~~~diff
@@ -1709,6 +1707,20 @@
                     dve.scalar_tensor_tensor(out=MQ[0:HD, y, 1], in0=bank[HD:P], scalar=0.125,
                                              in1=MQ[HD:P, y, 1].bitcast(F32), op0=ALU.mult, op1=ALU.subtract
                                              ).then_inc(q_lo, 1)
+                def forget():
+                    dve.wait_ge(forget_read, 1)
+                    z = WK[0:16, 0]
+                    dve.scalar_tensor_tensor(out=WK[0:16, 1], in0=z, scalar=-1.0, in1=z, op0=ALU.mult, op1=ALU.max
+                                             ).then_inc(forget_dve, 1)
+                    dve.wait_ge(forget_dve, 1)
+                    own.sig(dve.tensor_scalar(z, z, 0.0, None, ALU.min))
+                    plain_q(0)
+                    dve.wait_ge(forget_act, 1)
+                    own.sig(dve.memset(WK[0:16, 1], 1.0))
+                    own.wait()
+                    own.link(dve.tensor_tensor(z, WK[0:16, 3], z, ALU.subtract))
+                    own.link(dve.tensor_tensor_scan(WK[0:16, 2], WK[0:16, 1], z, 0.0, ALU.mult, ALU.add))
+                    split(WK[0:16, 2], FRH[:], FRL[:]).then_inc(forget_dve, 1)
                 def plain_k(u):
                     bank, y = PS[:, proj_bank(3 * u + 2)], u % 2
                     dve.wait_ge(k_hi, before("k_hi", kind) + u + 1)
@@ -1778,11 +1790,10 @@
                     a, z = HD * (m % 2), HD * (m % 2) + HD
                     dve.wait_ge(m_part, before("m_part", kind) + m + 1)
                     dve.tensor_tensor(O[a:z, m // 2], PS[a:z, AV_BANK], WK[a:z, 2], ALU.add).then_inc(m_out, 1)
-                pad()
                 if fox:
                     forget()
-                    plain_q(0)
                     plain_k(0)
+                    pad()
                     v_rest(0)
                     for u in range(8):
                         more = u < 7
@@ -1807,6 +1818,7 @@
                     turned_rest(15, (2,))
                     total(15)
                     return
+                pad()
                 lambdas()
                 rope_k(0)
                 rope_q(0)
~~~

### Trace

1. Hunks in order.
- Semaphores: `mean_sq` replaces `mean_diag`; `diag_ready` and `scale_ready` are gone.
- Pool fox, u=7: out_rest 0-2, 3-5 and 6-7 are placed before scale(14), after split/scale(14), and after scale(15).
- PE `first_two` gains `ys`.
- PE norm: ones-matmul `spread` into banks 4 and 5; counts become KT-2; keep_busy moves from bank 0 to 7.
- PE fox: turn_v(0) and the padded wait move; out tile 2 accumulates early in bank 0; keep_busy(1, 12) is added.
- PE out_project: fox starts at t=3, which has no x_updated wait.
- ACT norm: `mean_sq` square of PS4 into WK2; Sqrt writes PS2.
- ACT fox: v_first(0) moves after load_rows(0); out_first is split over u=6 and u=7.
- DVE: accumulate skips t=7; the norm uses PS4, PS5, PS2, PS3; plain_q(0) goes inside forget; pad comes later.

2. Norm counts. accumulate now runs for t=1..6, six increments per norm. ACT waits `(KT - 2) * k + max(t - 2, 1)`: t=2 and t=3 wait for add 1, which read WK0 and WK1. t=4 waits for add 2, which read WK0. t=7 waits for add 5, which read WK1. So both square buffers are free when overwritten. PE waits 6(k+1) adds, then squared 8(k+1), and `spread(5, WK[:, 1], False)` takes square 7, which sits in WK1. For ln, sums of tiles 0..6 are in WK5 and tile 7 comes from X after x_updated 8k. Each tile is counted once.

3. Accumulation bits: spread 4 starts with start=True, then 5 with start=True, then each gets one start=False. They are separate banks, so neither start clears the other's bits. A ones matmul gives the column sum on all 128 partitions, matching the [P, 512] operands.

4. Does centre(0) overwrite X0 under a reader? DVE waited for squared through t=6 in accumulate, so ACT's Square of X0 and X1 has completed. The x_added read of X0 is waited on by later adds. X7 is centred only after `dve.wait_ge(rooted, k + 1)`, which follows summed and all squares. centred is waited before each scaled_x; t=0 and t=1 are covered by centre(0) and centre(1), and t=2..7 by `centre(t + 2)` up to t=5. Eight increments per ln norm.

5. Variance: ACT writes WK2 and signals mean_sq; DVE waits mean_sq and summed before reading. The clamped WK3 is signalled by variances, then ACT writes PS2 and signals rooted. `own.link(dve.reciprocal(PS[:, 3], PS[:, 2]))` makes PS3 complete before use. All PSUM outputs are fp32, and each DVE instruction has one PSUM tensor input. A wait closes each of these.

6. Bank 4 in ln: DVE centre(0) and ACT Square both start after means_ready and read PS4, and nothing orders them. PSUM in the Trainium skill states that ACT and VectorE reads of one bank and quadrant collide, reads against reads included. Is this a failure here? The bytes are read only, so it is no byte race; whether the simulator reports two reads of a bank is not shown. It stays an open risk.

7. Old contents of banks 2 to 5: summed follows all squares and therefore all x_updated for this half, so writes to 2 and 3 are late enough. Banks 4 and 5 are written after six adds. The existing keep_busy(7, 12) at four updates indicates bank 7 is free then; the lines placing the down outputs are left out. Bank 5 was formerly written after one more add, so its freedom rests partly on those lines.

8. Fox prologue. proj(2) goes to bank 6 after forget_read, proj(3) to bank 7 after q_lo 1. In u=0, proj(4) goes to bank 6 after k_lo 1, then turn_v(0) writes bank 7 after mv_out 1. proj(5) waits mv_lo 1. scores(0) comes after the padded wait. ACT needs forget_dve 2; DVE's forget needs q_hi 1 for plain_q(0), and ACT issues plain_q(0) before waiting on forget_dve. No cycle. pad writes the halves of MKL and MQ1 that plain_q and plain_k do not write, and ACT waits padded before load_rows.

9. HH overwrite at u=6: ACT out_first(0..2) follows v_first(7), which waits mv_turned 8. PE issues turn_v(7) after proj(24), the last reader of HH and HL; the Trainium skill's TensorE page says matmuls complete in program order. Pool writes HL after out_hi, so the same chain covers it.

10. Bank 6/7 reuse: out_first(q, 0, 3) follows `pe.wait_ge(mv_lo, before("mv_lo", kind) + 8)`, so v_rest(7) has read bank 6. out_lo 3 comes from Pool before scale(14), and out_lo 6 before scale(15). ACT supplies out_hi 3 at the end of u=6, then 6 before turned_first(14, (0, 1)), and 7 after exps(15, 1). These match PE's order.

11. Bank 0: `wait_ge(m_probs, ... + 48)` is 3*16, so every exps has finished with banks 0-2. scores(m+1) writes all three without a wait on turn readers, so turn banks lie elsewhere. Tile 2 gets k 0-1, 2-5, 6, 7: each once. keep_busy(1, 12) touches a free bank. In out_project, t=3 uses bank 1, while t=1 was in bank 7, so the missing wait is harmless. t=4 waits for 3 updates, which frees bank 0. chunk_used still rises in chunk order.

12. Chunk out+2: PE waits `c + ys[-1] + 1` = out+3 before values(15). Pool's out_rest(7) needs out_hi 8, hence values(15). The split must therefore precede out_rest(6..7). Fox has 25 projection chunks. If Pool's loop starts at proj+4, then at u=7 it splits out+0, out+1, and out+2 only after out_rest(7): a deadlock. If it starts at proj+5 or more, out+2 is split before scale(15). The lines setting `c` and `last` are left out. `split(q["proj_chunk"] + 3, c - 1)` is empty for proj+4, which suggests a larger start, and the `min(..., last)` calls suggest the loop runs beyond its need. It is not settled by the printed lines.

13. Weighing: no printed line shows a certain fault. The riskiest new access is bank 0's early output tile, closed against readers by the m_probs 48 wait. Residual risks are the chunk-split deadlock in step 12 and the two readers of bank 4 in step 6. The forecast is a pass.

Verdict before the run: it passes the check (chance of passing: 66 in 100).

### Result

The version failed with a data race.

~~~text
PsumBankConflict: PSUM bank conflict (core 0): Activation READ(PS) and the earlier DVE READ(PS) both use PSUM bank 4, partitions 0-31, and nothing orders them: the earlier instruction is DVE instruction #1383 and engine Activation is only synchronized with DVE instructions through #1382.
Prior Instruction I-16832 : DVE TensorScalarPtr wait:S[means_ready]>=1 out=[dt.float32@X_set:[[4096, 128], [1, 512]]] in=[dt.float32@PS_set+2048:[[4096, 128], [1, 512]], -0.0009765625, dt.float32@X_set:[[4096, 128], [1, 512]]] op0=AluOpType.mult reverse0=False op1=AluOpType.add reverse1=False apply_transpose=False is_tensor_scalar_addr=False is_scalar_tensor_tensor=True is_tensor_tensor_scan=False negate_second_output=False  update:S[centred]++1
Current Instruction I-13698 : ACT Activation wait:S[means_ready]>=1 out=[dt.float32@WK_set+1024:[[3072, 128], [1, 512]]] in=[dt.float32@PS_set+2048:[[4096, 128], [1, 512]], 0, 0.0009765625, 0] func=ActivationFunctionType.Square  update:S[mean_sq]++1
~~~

◆ ◆ ◆ ◆

● WORK TO COMPLETE
Everything from the line with "Verdict before the" through the last line of the entries is to be written out again, unchanged; nothing else belongs in the answer.

● SOLUTION TO THIS PROBLEM
Verdict before the run: it passes the check (chance of passing: 66 in 100).

### Result

The version failed with a data race.

~~~text
PsumBankConflict: PSUM bank conflict (core 0): Activation READ(PS) and the earlier DVE READ(PS) both use PSUM bank 4, partitions 0-31, and nothing orders them: the earlier instruction is DVE instruction #1383 and engine Activation is only synchronized with DVE instructions through #1382.
Prior Instruction I-16832 : DVE TensorScalarPtr wait:S[means_ready]>=1 out=[dt.float32@X_set:[[4096, 128], [1, 512]]] in=[dt.float32@PS_set+2048:[[4096, 128], [1, 512]], -0.0009765625, dt.float32@X_set:[[4096, 128], [1, 512]]] op0=AluOpType.mult reverse0=False op1=AluOpType.add reverse1=False apply_transpose=False is_tensor_scalar_addr=False is_scalar_tensor_tensor=True is_tensor_tensor_scan=False negate_second_output=False  update:S[centred]++1
Current Instruction I-13698 : ACT Activation wait:S[means_ready]>=1 out=[dt.float32@WK_set+1024:[[3072, 128], [1, 512]]] in=[dt.float32@PS_set+2048:[[4096, 128], [1, 512]], 0, 0.0009765625, 0] func=ActivationFunctionType.Square  update:S[mean_sq]++1
~~~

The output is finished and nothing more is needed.